The task
Scanning the entries below, copy every line that contains the word "kernels".

--- Records supplied Enclosed Below ---

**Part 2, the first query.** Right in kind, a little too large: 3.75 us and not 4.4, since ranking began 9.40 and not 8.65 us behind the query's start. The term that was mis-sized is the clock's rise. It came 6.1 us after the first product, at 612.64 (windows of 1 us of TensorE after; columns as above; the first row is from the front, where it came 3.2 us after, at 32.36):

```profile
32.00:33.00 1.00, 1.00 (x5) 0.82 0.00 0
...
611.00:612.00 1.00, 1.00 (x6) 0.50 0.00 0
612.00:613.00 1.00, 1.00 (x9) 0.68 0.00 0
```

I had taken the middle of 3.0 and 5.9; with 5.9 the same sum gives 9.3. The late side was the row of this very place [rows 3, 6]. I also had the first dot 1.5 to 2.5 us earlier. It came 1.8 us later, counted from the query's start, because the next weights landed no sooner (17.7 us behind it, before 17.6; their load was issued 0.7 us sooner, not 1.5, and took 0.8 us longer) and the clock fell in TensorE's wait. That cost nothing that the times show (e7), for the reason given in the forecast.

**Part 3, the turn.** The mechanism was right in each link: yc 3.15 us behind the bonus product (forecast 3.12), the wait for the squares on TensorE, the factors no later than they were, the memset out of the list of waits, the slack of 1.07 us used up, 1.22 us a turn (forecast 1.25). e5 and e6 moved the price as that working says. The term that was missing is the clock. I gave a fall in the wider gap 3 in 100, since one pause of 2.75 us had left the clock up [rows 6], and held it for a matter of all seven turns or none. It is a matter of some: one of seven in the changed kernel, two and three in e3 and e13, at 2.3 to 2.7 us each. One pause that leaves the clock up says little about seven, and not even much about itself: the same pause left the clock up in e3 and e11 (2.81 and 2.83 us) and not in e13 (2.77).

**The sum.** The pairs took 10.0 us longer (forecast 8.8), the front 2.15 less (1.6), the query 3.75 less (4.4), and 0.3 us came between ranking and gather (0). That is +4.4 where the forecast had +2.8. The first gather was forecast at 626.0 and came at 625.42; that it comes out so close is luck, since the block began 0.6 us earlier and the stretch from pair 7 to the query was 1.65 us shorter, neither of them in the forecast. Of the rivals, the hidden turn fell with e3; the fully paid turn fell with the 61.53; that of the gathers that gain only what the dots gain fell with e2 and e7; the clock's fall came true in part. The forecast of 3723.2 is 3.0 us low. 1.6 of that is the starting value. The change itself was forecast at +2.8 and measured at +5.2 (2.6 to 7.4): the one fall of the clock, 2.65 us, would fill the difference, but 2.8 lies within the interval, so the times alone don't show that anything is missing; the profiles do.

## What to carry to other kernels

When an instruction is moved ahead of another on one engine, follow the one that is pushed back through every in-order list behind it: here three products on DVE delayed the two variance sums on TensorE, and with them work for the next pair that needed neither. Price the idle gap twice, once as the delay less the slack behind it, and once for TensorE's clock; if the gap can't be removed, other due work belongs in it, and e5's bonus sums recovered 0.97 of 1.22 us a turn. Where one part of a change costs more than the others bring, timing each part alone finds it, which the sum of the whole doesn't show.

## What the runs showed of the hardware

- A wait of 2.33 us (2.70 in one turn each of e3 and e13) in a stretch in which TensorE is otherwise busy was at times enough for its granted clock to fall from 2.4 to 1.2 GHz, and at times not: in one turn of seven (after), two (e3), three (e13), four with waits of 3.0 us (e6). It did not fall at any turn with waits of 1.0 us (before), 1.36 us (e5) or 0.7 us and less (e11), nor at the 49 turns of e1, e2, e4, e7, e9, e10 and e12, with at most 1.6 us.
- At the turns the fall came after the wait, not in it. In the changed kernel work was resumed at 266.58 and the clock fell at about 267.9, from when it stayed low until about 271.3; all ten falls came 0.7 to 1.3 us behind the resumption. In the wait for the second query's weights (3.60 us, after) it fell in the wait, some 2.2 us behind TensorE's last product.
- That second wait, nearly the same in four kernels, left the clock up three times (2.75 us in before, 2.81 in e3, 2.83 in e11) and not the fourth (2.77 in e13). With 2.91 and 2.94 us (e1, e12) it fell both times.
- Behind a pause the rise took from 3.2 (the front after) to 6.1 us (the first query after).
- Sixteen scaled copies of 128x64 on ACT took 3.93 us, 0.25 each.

--- End of Enclosed Records supplied ---

Answer space
## What to carry to other kernels
- That second wait, nearly the same in four kernels, left the clock up three times (2.75 us in before, 2.81 in e3, 2.83 in e11) and not the fourth (2.77 in e13). With 2.91 and 2.94 us (e1, e12) it fell both times.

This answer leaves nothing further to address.